Start of Data
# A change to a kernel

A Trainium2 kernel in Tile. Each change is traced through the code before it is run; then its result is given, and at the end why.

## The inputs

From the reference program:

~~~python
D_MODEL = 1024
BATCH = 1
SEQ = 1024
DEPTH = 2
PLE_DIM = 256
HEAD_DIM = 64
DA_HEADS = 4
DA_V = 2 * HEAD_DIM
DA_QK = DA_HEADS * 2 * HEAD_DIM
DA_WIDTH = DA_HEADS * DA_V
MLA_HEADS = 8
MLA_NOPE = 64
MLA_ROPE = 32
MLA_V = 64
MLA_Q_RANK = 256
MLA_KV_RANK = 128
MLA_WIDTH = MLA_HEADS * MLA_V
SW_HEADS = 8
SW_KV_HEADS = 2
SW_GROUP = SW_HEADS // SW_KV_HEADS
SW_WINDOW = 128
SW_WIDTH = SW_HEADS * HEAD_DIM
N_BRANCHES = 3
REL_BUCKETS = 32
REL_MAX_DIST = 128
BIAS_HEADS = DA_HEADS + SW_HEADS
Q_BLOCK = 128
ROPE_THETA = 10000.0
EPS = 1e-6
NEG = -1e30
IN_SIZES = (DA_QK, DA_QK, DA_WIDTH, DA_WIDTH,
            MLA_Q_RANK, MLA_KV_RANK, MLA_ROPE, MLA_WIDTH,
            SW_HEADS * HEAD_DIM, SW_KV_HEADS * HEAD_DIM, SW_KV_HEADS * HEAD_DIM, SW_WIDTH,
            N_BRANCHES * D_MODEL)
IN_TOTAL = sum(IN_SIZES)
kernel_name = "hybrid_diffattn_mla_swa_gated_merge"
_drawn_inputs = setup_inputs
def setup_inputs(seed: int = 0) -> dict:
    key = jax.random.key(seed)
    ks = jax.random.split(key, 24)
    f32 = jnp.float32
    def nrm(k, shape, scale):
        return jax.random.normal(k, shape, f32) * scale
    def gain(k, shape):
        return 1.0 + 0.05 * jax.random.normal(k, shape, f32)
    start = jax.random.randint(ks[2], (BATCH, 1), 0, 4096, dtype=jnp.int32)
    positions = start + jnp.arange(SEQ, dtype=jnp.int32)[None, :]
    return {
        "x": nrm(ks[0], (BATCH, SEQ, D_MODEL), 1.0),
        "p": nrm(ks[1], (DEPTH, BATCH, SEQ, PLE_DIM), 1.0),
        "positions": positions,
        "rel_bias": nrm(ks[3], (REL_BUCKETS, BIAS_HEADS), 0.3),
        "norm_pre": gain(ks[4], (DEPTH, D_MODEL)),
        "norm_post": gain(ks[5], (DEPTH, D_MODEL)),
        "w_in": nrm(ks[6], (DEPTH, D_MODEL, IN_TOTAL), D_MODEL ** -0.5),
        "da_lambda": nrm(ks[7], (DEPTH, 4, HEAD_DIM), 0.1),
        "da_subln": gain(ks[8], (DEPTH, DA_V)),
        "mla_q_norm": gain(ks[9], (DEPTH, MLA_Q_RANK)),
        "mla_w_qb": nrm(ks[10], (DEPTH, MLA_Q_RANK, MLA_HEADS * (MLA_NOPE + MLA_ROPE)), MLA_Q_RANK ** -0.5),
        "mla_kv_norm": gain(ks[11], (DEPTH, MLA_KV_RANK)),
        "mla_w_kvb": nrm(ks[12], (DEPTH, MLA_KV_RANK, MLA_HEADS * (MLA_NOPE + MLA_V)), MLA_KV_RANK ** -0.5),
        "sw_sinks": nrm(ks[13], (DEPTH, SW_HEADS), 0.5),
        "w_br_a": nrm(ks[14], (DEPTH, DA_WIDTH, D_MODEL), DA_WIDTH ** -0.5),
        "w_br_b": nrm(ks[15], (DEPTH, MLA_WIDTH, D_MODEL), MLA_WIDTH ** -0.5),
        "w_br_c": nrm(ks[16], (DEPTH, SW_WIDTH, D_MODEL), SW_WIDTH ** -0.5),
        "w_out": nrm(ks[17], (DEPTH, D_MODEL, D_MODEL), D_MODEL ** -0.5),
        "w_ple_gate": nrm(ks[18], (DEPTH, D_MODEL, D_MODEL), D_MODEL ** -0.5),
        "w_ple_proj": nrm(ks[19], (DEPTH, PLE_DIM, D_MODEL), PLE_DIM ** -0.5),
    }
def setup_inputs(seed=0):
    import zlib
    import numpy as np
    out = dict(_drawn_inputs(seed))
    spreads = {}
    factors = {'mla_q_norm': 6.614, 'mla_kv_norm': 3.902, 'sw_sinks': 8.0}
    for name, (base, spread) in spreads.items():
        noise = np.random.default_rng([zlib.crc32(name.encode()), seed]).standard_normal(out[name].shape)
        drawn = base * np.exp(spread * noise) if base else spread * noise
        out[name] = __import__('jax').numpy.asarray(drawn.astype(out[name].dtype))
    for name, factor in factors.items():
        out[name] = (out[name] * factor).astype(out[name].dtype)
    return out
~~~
End of Data
◆ **What is expected**
Restate the entries above. Match them exactly.

◆ **Answer space**
# A change to a kernel

A Trainium2 kernel in Tile. Each change is traced through the code before it is run; then its result is given, and at the end why.

## The inputs

From the reference program:

~~~python
D_MODEL = 1024
BATCH = 1
SEQ = 1024
DEPTH = 2
PLE_DIM = 256
HEAD_DIM = 64
DA_HEADS = 4
DA_V = 2 * HEAD_DIM
DA_QK = DA_HEADS * 2 * HEAD_DIM
DA_WIDTH = DA_HEADS * DA_V
MLA_HEADS = 8
MLA_NOPE = 64
MLA_ROPE = 32
MLA_V = 64
MLA_Q_RANK = 256
MLA_KV_RANK = 128
MLA_WIDTH = MLA_HEADS * MLA_V
SW_HEADS = 8
SW_KV_HEADS = 2
SW_GROUP = SW_HEADS // SW_KV_HEADS
SW_WINDOW = 128
SW_WIDTH = SW_HEADS * HEAD_DIM
N_BRANCHES = 3
REL_BUCKETS = 32
REL_MAX_DIST = 128
BIAS_HEADS = DA_HEADS + SW_HEADS
Q_BLOCK = 128
ROPE_THETA = 10000.0
EPS = 1e-6
NEG = -1e30
IN_SIZES = (DA_QK, DA_QK, DA_WIDTH, DA_WIDTH,
            MLA_Q_RANK, MLA_KV_RANK, MLA_ROPE, MLA_WIDTH,
            SW_HEADS * HEAD_DIM, SW_KV_HEADS * HEAD_DIM, SW_KV_HEADS * HEAD_DIM, SW_WIDTH,
            N_BRANCHES * D_MODEL)
IN_TOTAL = sum(IN_SIZES)
kernel_name = "hybrid_diffattn_mla_swa_gated_merge"
_drawn_inputs = setup_inputs
def setup_inputs(seed: int = 0) -> dict:
    key = jax.random.key(seed)
    ks = jax.random.split(key, 24)
    f32 = jnp.float32
    def nrm(k, shape, scale):
        return jax.random.normal(k, shape, f32) * scale
    def gain(k, shape):
        return 1.0 + 0.05 * jax.random.normal(k, shape, f32)
    start = jax.random.randint(ks[2], (BATCH, 1), 0, 4096, dtype=jnp.int32)
    positions = start + jnp.arange(SEQ, dtype=jnp.int32)[None, :]
    return {
        "x": nrm(ks[0], (BATCH, SEQ, D_MODEL), 1.0),
        "p": nrm(ks[1], (DEPTH, BATCH, SEQ, PLE_DIM), 1.0),
        "positions": positions,
        "rel_bias": nrm(ks[3], (REL_BUCKETS, BIAS_HEADS), 0.3),
        "norm_pre": gain(ks[4], (DEPTH, D_MODEL)),
        "norm_post": gain(ks[5], (DEPTH, D_MODEL)),
        "w_in": nrm(ks[6], (DEPTH, D_MODEL, IN_TOTAL), D_MODEL ** -0.5),
        "da_lambda": nrm(ks[7], (DEPTH, 4, HEAD_DIM), 0.1),
        "da_subln": gain(ks[8], (DEPTH, DA_V)),
        "mla_q_norm": gain(ks[9], (DEPTH, MLA_Q_RANK)),
        "mla_w_qb": nrm(ks[10], (DEPTH, MLA_Q_RANK, MLA_HEADS * (MLA_NOPE + MLA_ROPE)), MLA_Q_RANK ** -0.5),
        "mla_kv_norm": gain(ks[11], (DEPTH, MLA_KV_RANK)),
        "mla_w_kvb": nrm(ks[12], (DEPTH, MLA_KV_RANK, MLA_HEADS * (MLA_NOPE + MLA_V)), MLA_KV_RANK ** -0.5),
        "sw_sinks": nrm(ks[13], (DEPTH, SW_HEADS), 0.5),
        "w_br_a": nrm(ks[14], (DEPTH, DA_WIDTH, D_MODEL), DA_WIDTH ** -0.5),
        "w_br_b": nrm(ks[15], (DEPTH, MLA_WIDTH, D_MODEL), MLA_WIDTH ** -0.5),
        "w_br_c": nrm(ks[16], (DEPTH, SW_WIDTH, D_MODEL), SW_WIDTH ** -0.5),
        "w_out": nrm(ks[17], (DEPTH, D_MODEL, D_MODEL), D_MODEL ** -0.5),
        "w_ple_gate": nrm(ks[18], (DEPTH, D_MODEL, D_MODEL), D_MODEL ** -0.5),
        "w_ple_proj": nrm(ks[19], (DEPTH, PLE_DIM, D_MODEL), PLE_DIM ** -0.5),
    }
def setup_inputs(seed=0):
    import zlib
    import numpy as np
    out = dict(_drawn_inputs(seed))
    spreads = {}
    factors = {'mla_q_norm': 6.614, 'mla_kv_norm': 3.902, 'sw_sinks': 8.0}
    for name, (base, spread) in spreads.items():
        noise = np.random.default_rng([zlib.crc32(name.encode()), seed]).standard_normal(out[name].shape)
        drawn = base * np.exp(spread * noise) if base else spread * noise
        out[name] = __import__('jax').numpy.asarray(drawn.astype(out[name].dtype))
    for name, factor in factors.items():
        out[name] = (out[name] * factor).astype(out[name].dtype)
    return out
~~~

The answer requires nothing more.